== Work to complete ==
Copy out each line below containing "alpha".

[Records from a dataset]
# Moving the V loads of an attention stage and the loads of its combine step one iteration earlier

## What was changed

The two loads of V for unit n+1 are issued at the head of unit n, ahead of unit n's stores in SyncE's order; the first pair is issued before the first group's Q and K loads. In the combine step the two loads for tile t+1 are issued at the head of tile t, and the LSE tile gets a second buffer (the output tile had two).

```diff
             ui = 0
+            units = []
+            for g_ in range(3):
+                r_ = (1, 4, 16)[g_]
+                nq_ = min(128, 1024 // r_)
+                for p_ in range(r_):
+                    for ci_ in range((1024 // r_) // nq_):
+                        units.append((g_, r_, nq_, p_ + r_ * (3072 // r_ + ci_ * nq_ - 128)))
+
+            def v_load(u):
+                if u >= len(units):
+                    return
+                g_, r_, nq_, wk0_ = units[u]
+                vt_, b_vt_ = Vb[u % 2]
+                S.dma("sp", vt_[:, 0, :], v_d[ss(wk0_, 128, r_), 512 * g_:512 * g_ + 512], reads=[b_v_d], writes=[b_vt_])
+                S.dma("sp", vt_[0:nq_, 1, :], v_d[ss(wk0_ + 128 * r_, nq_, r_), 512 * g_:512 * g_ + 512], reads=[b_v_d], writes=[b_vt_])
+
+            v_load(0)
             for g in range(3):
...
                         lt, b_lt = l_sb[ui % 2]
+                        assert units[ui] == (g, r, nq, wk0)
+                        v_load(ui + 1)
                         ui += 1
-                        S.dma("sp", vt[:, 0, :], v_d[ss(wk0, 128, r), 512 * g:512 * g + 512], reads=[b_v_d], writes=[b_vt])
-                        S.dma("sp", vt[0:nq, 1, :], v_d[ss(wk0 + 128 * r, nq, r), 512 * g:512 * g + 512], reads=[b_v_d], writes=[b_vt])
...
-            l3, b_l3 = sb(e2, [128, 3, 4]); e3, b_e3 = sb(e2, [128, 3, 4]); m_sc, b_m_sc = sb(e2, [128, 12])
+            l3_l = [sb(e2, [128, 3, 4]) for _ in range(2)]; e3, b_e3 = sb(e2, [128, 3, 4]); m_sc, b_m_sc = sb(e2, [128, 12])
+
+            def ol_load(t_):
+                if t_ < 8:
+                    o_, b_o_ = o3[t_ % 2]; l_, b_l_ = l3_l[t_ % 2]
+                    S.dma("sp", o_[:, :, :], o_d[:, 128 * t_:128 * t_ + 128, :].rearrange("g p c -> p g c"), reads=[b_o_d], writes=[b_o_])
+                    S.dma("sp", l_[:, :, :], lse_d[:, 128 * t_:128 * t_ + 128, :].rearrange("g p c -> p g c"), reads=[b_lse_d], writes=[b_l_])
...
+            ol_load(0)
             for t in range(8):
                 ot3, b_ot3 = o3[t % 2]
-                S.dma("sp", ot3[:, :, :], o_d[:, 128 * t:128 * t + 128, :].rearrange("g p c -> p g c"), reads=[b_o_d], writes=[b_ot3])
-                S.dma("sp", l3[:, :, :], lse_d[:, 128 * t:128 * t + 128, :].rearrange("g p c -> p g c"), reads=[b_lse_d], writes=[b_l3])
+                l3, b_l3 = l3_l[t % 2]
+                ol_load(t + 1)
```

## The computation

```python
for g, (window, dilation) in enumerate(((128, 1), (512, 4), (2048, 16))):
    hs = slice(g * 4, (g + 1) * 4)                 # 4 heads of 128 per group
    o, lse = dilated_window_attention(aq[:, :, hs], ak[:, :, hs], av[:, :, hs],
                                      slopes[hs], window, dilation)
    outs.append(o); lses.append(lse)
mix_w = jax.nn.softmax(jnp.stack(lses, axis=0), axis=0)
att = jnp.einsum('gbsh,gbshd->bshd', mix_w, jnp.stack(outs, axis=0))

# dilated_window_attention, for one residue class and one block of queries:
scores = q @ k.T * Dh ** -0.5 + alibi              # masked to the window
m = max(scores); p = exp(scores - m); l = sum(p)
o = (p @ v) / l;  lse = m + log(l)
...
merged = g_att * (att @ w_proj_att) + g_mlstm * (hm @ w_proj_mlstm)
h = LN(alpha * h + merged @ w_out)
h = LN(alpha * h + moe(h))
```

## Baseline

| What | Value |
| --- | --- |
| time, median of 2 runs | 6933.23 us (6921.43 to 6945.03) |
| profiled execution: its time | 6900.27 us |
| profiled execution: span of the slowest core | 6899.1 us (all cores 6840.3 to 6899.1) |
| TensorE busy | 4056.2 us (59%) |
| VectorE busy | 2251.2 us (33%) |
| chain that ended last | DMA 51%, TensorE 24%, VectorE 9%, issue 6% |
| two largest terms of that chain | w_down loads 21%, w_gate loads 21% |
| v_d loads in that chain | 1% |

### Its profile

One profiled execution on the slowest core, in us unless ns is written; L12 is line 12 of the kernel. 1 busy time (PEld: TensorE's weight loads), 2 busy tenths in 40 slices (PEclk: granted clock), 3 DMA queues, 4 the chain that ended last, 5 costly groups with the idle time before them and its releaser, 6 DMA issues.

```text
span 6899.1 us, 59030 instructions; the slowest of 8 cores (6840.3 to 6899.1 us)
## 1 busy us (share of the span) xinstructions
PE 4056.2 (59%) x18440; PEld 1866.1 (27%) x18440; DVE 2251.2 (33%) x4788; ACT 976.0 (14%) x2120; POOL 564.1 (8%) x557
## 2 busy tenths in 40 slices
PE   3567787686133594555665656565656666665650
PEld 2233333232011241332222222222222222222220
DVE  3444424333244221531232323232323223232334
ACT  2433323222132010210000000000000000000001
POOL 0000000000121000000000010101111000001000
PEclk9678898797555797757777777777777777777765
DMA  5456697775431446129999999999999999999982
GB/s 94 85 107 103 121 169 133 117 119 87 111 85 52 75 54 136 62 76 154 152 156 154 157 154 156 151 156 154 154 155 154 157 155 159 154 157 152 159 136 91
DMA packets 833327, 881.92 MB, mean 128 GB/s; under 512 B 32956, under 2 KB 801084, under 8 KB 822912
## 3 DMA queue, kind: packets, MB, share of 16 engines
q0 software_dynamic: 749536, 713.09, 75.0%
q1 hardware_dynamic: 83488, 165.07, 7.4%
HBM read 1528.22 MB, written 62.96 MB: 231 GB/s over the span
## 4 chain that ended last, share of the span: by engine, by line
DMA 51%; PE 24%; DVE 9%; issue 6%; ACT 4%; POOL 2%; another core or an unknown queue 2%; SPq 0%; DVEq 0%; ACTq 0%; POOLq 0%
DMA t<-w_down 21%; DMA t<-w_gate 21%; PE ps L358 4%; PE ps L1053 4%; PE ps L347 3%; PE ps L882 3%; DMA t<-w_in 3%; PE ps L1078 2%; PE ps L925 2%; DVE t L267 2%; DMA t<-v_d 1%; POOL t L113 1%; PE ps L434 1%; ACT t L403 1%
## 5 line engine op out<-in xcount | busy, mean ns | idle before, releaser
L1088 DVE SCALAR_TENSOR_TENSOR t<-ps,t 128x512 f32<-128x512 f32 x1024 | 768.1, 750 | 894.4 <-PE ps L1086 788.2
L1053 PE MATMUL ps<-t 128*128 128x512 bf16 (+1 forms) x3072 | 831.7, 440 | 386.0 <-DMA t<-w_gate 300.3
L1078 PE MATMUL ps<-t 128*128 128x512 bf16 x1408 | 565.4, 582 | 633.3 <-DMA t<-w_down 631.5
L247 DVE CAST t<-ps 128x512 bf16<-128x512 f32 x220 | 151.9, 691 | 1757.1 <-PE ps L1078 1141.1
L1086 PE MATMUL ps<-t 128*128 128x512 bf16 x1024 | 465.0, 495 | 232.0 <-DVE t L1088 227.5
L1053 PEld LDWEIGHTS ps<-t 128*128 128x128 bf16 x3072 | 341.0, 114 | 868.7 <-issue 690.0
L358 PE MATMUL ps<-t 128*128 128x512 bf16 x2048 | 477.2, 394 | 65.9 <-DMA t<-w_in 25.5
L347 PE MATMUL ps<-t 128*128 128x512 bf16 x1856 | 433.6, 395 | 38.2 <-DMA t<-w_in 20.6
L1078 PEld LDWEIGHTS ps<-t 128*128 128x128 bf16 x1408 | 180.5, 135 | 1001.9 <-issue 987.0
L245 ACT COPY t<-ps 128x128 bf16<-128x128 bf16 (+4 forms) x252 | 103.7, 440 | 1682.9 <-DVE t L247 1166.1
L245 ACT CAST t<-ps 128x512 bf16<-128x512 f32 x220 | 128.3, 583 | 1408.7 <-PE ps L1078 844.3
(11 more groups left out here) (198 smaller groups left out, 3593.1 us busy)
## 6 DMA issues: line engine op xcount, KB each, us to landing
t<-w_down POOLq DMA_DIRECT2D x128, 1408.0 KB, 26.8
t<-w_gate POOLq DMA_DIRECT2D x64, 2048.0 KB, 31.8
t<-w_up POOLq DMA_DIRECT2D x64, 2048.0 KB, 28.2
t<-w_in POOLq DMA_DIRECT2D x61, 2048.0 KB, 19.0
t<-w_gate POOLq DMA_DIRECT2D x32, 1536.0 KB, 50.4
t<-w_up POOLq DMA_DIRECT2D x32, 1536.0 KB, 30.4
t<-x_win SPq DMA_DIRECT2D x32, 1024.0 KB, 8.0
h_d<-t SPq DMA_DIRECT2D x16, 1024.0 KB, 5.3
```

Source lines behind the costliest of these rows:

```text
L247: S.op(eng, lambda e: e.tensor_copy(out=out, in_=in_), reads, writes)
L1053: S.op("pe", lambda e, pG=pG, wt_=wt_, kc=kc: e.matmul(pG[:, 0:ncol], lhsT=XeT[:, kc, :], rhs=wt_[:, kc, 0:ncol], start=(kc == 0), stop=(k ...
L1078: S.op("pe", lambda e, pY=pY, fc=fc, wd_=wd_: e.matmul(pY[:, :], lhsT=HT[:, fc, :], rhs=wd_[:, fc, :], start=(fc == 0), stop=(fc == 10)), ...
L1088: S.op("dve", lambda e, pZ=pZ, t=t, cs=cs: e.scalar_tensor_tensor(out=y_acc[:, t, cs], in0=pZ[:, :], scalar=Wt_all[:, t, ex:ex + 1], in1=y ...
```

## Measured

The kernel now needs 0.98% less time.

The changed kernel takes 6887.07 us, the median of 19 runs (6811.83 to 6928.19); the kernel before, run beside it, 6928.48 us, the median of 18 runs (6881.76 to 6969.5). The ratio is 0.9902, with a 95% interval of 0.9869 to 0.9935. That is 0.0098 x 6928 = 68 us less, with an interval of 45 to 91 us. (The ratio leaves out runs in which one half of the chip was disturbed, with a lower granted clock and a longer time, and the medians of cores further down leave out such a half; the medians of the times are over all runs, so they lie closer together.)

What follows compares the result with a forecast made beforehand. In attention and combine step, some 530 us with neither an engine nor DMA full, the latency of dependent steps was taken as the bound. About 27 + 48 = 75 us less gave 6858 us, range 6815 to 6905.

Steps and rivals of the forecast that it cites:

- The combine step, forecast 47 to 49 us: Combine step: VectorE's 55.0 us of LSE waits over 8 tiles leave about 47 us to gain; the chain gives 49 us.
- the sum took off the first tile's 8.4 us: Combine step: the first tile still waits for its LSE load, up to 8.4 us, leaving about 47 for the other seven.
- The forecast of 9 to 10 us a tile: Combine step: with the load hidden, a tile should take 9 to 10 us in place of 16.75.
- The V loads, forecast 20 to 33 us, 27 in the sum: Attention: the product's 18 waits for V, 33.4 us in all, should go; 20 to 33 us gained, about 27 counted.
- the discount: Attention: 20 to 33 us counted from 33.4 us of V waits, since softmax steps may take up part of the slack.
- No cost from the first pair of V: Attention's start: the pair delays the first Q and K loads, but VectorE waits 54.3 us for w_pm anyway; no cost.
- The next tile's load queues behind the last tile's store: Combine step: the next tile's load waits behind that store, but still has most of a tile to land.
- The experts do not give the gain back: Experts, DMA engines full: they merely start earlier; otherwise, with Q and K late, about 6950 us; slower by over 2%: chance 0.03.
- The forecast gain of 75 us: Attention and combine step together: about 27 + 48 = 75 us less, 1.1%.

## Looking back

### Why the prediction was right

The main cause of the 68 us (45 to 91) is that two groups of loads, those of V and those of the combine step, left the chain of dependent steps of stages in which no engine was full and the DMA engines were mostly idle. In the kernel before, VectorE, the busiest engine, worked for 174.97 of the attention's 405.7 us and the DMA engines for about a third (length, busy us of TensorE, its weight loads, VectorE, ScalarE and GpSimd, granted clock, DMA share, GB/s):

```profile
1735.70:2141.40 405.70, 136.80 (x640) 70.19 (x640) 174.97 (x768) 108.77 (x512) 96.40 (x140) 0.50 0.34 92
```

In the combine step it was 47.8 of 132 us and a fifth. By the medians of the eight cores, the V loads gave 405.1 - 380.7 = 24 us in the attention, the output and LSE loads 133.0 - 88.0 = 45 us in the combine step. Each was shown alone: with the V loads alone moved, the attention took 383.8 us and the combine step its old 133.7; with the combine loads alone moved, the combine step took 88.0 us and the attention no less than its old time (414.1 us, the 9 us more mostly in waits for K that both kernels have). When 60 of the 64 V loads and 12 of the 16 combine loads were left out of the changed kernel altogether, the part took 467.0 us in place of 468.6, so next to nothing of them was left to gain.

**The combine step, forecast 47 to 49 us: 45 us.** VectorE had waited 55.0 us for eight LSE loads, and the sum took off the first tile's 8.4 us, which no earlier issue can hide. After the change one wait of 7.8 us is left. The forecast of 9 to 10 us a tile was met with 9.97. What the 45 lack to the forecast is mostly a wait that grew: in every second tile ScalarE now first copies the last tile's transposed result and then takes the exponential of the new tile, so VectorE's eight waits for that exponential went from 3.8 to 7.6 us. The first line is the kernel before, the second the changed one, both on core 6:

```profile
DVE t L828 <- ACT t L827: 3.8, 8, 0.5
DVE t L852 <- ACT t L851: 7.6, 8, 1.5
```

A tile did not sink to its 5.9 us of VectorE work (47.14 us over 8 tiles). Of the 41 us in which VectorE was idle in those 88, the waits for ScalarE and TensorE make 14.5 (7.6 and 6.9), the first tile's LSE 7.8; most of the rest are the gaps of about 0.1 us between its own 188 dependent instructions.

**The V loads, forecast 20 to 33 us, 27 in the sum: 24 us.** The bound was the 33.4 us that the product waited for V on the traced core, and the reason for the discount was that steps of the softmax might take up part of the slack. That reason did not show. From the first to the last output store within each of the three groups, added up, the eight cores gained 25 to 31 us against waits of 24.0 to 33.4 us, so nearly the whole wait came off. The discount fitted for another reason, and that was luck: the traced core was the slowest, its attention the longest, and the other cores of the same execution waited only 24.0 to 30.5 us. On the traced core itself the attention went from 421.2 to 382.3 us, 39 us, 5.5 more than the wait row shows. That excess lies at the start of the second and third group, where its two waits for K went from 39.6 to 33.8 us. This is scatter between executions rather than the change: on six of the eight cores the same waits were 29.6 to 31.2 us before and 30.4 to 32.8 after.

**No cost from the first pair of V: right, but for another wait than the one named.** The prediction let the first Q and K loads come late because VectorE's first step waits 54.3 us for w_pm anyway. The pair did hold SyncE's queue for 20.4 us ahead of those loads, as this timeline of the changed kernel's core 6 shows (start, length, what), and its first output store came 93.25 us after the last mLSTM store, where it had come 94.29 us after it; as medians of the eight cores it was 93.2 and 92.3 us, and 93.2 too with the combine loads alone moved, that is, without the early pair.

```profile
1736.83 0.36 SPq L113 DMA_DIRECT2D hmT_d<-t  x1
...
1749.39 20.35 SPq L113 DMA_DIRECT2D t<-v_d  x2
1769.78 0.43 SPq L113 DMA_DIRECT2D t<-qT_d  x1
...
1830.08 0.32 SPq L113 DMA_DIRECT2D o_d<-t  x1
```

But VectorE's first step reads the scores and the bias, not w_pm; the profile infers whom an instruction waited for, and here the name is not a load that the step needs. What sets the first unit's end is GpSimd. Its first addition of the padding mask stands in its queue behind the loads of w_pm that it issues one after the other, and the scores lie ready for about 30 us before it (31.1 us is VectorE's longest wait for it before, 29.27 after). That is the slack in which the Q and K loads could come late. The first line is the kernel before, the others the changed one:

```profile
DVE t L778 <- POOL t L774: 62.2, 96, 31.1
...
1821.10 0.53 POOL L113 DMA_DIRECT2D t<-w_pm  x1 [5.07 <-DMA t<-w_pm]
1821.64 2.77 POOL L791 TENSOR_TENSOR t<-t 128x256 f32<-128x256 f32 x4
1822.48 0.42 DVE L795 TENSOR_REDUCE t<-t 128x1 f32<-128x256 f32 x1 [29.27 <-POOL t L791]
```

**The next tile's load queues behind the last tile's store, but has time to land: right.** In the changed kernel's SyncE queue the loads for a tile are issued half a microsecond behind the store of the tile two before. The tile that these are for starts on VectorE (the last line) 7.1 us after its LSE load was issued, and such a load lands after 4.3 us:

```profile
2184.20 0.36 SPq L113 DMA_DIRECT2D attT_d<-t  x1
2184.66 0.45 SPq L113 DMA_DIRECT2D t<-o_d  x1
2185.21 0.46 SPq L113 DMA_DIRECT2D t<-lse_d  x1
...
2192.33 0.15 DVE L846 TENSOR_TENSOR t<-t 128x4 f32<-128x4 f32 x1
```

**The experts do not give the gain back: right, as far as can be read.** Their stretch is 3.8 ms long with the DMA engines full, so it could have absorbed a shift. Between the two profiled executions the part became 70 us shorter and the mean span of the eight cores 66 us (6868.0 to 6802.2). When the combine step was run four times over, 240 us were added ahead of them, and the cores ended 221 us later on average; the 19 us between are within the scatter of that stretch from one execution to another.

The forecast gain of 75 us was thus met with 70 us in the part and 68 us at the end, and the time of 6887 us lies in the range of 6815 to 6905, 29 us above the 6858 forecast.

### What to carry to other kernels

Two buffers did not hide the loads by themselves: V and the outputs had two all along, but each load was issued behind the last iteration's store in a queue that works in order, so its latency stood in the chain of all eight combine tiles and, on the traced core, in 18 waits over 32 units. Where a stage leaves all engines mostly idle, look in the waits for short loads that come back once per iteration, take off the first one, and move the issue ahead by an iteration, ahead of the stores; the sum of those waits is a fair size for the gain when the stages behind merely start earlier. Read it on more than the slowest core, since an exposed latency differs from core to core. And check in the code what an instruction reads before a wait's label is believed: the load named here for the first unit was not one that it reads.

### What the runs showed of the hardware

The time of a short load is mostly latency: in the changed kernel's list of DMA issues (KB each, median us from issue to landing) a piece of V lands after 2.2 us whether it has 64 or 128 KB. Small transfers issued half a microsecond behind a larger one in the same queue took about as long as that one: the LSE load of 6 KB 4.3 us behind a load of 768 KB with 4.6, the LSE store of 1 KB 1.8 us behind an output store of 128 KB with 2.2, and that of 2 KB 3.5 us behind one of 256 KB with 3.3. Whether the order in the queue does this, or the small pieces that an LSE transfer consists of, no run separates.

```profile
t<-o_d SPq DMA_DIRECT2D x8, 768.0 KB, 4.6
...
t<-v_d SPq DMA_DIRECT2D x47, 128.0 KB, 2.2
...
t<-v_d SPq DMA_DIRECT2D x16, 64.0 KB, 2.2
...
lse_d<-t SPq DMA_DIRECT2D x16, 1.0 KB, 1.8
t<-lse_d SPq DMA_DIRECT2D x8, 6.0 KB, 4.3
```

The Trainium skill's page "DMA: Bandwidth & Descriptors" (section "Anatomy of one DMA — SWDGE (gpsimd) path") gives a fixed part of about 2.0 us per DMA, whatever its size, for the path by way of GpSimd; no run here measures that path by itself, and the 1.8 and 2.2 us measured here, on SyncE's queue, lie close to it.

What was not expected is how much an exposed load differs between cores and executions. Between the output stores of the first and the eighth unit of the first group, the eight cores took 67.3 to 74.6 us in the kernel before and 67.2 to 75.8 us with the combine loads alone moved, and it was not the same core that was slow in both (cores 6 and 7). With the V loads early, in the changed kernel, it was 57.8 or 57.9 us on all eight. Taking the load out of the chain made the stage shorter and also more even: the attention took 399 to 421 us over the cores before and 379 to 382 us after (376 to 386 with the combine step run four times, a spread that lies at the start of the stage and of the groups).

== Task solution ==
h = LN(alpha * h + merged @ w_out)
h = LN(alpha * h + moe(h))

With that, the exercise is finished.